## WORK REQUEST
Reproduce exactly, from the data that follows, the line with "pool.memset(cactz[:, :, :], 0.0).then_inc(cz_done, 1)", the line with "decayed_queries(p + 1)", and every line that lies between them.

ENTRIES SUPPLIED Block Start

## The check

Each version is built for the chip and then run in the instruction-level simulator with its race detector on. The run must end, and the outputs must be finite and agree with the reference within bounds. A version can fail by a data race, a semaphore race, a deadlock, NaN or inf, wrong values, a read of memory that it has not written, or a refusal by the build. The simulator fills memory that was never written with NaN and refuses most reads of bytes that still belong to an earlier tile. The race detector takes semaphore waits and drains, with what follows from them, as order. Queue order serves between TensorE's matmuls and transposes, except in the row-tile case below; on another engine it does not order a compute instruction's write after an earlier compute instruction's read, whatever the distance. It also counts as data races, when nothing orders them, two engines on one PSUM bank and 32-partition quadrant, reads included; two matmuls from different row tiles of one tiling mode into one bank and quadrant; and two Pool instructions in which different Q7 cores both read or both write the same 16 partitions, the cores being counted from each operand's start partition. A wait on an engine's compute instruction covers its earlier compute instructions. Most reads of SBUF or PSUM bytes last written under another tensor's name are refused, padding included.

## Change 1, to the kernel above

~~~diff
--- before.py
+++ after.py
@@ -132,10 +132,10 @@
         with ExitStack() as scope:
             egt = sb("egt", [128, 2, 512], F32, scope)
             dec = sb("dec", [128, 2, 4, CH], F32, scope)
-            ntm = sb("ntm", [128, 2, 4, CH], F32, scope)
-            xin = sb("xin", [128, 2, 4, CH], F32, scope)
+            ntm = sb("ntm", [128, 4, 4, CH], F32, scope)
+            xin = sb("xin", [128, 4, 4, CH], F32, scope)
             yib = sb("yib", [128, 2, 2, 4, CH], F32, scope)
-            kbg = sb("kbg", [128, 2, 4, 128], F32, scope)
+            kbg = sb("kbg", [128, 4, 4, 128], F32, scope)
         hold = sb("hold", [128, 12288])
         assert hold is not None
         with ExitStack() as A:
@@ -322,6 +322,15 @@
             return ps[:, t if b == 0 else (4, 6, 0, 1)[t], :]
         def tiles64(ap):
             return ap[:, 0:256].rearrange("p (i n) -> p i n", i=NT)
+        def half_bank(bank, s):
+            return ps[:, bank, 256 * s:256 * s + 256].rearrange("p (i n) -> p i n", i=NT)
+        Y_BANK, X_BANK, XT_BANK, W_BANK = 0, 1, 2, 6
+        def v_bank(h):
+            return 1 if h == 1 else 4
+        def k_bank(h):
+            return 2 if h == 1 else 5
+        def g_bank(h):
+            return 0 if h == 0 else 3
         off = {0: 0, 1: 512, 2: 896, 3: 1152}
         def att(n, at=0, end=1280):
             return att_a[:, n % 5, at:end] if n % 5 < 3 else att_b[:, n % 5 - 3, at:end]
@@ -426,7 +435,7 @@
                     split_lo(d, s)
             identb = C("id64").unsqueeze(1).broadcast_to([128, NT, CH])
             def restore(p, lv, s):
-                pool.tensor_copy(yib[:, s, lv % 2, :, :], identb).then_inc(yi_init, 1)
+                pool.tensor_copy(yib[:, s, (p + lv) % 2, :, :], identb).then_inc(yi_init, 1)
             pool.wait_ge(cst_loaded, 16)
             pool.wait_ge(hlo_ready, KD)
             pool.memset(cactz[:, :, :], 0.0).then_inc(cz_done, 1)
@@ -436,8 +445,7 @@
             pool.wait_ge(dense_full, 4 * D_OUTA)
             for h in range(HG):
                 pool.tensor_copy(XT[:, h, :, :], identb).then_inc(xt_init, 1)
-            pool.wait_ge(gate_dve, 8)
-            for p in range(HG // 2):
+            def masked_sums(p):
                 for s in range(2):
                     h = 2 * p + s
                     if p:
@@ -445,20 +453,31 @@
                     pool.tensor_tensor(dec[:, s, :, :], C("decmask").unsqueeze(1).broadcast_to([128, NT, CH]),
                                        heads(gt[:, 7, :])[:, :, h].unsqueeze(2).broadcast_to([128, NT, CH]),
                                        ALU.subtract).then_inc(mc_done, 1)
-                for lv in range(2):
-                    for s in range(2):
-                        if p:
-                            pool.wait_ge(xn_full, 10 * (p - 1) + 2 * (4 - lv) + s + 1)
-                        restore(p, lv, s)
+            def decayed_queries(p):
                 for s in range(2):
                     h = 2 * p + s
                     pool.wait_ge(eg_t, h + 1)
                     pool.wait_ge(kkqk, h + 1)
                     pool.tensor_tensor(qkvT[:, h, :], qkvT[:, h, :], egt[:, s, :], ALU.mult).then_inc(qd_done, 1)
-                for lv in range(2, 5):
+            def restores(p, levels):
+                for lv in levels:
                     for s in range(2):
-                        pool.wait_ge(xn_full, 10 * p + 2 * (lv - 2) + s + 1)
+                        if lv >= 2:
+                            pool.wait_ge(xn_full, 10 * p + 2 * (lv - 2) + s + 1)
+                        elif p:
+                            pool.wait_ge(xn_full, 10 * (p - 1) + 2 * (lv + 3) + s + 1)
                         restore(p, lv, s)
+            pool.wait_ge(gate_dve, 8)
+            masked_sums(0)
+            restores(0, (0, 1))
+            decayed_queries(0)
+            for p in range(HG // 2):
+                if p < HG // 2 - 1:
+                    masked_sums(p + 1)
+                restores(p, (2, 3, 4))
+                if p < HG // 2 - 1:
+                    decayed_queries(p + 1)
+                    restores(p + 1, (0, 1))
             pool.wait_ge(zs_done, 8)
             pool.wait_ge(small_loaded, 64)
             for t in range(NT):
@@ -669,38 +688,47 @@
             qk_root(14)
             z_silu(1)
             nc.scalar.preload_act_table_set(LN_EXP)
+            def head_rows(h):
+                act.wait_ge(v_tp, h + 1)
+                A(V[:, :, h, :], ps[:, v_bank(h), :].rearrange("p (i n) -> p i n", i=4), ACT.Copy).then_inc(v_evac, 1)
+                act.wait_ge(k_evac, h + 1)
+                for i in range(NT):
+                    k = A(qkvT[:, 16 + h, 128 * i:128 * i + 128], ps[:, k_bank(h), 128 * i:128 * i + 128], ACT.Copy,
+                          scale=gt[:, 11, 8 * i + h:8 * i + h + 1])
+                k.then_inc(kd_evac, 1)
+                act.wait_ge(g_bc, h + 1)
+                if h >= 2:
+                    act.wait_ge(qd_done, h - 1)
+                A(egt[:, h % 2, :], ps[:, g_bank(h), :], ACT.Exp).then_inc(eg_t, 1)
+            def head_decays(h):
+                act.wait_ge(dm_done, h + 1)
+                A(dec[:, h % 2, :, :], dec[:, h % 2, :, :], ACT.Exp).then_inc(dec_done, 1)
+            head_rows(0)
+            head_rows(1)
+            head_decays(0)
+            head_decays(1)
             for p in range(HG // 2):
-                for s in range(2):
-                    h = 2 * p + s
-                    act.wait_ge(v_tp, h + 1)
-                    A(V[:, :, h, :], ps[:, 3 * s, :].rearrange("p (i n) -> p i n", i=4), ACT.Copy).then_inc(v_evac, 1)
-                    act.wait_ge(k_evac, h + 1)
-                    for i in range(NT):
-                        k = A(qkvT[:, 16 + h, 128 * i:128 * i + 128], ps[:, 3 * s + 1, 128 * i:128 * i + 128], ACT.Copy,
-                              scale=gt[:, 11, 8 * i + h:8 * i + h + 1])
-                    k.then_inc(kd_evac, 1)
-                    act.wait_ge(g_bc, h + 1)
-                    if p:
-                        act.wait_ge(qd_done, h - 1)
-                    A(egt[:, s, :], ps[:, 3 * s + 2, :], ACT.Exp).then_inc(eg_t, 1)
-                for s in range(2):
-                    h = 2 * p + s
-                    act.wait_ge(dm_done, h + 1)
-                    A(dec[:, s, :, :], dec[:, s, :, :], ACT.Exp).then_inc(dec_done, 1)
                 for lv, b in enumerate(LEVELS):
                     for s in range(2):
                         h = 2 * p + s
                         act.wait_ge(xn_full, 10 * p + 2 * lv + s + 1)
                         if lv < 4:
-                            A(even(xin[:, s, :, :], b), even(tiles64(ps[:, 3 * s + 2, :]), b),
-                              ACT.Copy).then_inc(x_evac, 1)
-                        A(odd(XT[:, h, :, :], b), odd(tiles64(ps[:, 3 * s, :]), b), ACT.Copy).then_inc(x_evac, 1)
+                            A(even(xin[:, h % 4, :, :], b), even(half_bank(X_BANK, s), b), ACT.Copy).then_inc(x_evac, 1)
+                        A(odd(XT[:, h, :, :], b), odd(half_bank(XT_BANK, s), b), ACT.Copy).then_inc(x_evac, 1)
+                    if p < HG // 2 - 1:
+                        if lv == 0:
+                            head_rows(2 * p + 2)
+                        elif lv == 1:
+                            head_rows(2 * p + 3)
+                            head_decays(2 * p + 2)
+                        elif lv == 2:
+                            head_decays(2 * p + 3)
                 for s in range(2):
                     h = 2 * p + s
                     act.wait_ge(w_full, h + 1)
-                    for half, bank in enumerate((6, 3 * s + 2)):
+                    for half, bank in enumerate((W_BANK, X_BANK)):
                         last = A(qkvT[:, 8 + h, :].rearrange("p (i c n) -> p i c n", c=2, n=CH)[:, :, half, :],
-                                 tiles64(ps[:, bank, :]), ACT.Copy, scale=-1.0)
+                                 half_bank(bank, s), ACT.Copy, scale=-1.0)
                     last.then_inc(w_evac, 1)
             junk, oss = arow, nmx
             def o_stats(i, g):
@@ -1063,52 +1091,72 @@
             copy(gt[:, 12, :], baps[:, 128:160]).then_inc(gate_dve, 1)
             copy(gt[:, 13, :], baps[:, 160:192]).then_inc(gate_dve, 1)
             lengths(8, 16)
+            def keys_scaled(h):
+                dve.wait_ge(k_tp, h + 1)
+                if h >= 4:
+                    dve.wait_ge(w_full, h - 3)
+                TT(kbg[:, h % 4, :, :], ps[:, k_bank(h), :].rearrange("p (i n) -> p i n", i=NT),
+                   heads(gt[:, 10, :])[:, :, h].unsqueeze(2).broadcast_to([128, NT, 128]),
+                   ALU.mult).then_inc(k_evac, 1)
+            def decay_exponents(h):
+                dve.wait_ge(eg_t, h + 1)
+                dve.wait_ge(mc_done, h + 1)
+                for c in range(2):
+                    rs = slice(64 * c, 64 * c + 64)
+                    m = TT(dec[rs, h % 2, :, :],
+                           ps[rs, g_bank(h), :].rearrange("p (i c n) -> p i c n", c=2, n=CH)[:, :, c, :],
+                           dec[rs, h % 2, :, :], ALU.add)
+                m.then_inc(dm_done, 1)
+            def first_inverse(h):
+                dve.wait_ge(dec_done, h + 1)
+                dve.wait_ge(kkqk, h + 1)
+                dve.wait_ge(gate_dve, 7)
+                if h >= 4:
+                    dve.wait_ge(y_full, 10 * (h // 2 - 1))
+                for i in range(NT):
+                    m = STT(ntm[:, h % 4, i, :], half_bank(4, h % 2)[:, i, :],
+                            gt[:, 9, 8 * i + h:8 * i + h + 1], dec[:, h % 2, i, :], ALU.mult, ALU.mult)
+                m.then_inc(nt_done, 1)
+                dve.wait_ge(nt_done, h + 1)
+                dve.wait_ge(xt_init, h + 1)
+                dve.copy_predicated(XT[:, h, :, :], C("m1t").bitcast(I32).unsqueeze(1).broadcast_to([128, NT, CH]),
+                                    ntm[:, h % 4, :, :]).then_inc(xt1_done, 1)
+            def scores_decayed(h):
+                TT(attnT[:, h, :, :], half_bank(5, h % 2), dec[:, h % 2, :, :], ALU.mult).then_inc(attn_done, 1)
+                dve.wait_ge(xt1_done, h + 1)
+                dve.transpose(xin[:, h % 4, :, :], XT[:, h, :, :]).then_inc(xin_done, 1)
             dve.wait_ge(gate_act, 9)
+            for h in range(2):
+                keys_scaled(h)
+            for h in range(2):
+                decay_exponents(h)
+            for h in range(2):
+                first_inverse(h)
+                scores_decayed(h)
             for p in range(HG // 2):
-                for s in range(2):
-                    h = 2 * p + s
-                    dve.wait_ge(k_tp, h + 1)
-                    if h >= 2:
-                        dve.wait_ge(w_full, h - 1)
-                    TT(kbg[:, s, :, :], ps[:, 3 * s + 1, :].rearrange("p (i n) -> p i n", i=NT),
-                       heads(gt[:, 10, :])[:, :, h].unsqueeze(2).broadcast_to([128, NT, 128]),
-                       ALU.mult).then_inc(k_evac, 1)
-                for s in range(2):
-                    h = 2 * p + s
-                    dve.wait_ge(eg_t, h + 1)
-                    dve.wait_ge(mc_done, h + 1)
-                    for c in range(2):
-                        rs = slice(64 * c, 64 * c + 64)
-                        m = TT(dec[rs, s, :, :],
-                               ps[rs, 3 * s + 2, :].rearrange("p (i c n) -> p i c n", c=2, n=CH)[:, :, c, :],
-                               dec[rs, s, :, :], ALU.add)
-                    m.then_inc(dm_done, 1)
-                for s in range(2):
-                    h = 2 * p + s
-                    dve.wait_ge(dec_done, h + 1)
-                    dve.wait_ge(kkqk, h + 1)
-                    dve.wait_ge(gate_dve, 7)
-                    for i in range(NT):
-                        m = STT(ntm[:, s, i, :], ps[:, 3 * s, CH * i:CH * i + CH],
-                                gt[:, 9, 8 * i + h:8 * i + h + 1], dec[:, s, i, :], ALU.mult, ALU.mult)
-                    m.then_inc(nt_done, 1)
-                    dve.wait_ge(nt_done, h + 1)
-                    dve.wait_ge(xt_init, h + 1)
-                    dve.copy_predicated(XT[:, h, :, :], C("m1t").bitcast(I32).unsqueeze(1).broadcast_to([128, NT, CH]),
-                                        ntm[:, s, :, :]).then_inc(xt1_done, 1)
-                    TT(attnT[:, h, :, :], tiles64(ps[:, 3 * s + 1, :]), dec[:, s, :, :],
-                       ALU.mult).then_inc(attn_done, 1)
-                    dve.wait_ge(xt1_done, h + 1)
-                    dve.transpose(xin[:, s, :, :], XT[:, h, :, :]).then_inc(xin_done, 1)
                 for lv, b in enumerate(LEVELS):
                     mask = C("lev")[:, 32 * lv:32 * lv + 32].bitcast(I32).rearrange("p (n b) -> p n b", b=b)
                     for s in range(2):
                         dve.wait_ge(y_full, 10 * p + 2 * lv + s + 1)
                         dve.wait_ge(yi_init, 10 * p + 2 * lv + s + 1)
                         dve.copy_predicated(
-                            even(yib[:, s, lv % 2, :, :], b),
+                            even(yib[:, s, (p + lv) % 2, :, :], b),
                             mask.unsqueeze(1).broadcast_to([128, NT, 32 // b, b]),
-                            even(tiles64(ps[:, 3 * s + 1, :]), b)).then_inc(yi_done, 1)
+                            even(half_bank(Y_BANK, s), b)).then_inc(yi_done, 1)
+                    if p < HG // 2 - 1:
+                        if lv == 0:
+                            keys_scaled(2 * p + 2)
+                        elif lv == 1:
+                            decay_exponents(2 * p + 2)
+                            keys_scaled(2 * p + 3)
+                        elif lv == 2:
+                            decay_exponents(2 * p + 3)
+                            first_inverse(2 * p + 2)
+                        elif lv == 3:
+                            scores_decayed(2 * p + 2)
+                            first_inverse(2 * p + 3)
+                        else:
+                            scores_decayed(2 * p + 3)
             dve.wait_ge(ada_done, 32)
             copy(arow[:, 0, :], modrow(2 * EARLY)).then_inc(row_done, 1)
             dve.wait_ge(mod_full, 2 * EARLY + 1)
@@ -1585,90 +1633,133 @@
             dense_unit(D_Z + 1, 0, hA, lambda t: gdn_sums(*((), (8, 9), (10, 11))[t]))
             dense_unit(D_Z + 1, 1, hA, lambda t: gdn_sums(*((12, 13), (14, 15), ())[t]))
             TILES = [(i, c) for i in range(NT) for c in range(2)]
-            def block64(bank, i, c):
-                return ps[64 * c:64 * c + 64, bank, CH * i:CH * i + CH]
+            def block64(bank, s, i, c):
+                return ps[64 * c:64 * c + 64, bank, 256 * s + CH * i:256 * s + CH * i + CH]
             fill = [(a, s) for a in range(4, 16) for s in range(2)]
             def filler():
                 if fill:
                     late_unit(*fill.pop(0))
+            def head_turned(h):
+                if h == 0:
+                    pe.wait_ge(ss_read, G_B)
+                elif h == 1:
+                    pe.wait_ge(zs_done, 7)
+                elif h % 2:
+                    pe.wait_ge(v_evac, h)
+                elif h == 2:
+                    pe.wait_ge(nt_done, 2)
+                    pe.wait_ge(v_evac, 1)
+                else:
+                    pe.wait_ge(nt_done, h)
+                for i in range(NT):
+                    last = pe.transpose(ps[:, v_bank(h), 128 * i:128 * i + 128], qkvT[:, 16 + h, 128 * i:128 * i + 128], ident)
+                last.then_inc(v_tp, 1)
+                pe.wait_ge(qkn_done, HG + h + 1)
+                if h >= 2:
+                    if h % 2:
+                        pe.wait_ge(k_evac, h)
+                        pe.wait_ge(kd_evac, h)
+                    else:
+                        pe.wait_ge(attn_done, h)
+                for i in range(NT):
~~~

ENTRIES SUPPLIED Block End

## RESPONSE AREA
             pool.memset(cactz[:, :, :], 0.0).then_inc(cz_done, 1)
@@ -436,8 +445,7 @@
             pool.wait_ge(dense_full, 4 * D_OUTA)
             for h in range(HG):
                 pool.tensor_copy(XT[:, h, :, :], identb).then_inc(xt_init, 1)
-            pool.wait_ge(gate_dve, 8)
-            for p in range(HG // 2):
+            def masked_sums(p):
                 for s in range(2):
                     h = 2 * p + s
                     if p:
@@ -445,20 +453,31 @@
                     pool.tensor_tensor(dec[:, s, :, :], C("decmask").unsqueeze(1).broadcast_to([128, NT, CH]),
                                        heads(gt[:, 7, :])[:, :, h].unsqueeze(2).broadcast_to([128, NT, CH]),
                                        ALU.subtract).then_inc(mc_done, 1)
-                for lv in range(2):
-                    for s in range(2):
-                        if p:
-                            pool.wait_ge(xn_full, 10 * (p - 1) + 2 * (4 - lv) + s + 1)
-                        restore(p, lv, s)
+            def decayed_queries(p):
                 for s in range(2):
                     h = 2 * p + s
                     pool.wait_ge(eg_t, h + 1)
                     pool.wait_ge(kkqk, h + 1)
                     pool.tensor_tensor(qkvT[:, h, :], qkvT[:, h, :], egt[:, s, :], ALU.mult).then_inc(qd_done, 1)
-                for lv in range(2, 5):
+            def restores(p, levels):
+                for lv in levels:
                     for s in range(2):
-                        pool.wait_ge(xn_full, 10 * p + 2 * (lv - 2) + s + 1)
+                        if lv >= 2:
+                            pool.wait_ge(xn_full, 10 * p + 2 * (lv - 2) + s + 1)
+                        elif p:
+                            pool.wait_ge(xn_full, 10 * (p - 1) + 2 * (lv + 3) + s + 1)
                         restore(p, lv, s)
+            pool.wait_ge(gate_dve, 8)
+            masked_sums(0)
+            restores(0, (0, 1))
+            decayed_queries(0)
+            for p in range(HG // 2):
+                if p < HG // 2 - 1:
+                    masked_sums(p + 1)
+                restores(p, (2, 3, 4))
+                if p < HG // 2 - 1:
+                    decayed_queries(p + 1)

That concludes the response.